[Data items]
++++++
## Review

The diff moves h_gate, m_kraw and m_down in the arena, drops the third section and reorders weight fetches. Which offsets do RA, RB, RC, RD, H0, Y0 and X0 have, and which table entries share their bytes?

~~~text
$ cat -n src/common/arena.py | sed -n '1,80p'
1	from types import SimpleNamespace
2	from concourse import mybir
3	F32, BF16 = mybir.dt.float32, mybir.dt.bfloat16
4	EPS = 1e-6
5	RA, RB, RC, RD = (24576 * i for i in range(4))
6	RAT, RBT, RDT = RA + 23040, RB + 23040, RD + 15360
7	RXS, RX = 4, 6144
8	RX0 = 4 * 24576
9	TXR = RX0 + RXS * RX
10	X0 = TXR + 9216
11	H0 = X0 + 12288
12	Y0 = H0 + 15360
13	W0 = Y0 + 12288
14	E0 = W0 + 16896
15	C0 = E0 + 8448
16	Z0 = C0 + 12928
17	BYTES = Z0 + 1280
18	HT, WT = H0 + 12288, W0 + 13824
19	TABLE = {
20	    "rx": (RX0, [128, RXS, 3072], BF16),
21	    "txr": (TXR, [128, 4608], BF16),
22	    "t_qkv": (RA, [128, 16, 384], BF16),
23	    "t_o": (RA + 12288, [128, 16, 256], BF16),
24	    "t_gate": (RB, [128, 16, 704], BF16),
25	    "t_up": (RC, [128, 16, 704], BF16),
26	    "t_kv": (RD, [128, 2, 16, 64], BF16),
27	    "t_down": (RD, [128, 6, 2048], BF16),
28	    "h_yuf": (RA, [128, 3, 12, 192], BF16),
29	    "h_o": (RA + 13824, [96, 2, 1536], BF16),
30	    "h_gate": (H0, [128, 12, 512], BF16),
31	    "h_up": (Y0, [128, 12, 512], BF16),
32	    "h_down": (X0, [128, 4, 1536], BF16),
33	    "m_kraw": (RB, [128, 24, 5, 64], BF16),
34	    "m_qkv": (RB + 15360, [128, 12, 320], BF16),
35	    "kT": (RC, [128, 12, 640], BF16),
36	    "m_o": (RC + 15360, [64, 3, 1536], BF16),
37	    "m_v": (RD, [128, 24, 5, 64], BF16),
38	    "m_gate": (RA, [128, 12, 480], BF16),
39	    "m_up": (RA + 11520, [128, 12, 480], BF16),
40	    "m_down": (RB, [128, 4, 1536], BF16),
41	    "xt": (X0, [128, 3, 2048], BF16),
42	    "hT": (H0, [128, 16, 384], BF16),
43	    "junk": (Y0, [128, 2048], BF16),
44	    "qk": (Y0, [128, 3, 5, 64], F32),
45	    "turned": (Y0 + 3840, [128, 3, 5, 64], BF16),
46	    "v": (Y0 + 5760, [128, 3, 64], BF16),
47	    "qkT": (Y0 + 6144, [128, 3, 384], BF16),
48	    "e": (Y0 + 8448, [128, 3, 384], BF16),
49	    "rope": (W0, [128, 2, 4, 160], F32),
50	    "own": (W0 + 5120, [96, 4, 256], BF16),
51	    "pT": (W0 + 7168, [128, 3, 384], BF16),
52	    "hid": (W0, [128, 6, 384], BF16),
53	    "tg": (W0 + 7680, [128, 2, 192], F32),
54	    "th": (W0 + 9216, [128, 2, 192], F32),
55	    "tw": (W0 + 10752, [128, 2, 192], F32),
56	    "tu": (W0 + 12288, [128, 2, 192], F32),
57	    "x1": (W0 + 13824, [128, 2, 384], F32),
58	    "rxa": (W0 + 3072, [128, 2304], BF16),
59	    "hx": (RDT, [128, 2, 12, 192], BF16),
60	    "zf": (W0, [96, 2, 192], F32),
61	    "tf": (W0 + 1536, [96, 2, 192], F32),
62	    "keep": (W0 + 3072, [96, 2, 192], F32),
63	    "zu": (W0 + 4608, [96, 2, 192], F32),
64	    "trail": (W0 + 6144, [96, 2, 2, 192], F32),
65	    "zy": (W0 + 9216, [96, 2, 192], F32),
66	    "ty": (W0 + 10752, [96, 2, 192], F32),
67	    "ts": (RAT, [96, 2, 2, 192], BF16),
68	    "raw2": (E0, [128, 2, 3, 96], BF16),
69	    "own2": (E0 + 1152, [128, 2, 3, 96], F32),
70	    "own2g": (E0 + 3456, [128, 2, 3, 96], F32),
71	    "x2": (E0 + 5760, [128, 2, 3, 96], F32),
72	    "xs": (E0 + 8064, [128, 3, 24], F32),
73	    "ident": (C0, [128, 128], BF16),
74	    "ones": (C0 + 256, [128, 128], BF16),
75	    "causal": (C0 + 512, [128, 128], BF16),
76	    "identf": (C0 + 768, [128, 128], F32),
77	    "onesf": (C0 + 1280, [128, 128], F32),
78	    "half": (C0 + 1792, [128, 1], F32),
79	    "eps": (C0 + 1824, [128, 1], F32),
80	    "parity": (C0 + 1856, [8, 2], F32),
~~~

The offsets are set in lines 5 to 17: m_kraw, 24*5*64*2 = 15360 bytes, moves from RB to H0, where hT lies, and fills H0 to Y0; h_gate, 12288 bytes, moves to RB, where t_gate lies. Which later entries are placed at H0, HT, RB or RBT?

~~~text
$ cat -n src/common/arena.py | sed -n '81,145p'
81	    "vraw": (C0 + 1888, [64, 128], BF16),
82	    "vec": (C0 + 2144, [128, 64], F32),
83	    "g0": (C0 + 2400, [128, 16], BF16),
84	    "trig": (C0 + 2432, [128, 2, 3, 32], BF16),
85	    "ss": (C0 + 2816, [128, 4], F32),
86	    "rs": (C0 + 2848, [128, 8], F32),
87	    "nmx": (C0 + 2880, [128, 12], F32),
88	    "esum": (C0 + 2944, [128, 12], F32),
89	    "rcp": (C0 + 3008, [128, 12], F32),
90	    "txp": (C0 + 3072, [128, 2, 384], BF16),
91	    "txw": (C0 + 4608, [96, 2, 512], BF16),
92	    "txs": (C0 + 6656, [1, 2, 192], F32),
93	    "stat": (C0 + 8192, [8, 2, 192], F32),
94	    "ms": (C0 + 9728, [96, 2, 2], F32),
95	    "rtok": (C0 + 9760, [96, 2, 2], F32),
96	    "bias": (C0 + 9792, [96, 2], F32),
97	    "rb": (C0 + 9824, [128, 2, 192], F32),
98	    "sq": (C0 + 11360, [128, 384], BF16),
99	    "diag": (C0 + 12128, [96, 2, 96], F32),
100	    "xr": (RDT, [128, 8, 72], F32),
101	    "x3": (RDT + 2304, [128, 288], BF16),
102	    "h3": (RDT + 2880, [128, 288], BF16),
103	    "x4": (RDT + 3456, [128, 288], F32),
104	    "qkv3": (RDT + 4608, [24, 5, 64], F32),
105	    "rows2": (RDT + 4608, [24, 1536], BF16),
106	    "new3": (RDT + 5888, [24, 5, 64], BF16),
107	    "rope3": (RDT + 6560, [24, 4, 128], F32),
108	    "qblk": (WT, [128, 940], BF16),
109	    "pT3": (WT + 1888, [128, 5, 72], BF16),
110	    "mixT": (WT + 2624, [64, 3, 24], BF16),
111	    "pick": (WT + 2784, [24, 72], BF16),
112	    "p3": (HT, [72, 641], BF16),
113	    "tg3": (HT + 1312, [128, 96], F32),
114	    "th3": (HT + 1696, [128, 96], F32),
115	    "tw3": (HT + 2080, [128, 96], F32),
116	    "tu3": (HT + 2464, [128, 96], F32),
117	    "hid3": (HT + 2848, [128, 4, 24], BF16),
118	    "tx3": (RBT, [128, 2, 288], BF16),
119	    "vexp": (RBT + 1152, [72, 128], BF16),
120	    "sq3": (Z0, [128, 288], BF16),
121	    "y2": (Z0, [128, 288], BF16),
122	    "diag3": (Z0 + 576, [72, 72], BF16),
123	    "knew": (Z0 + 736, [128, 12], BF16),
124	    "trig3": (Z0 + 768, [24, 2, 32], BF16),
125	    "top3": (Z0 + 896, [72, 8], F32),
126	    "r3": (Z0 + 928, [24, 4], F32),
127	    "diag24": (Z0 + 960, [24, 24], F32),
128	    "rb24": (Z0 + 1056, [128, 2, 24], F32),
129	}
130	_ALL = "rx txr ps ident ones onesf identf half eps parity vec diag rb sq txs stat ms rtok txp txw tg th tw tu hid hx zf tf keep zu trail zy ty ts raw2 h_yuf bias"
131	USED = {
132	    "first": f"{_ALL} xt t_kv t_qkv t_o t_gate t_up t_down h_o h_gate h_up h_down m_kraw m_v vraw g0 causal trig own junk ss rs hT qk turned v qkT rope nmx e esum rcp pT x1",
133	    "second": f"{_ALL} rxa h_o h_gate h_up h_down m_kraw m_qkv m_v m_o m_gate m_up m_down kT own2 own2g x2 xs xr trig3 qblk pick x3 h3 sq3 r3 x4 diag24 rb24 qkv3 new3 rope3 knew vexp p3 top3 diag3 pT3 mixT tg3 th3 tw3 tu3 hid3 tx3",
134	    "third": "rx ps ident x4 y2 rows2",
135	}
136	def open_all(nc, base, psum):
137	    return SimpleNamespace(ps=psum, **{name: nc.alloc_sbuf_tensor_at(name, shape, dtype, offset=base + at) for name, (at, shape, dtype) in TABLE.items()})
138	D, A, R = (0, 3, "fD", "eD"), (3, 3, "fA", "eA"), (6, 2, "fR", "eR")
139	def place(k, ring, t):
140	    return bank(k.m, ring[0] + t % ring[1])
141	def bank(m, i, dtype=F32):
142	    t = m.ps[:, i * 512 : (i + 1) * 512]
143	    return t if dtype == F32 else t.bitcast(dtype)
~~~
++++++
Return each line from the entries above that includes "rtok".

• _Solution for this exercise_
95	    "rtok": (C0 + 9760, [96, 2, 2], F32),
130	_ALL = "rx txr ps ident ones onesf identf half eps parity vec diag rb sq txs stat ms rtok txp txw tg th tw tu hid hx zf tf keep zu trail zy ty ts raw2 h_yuf bias"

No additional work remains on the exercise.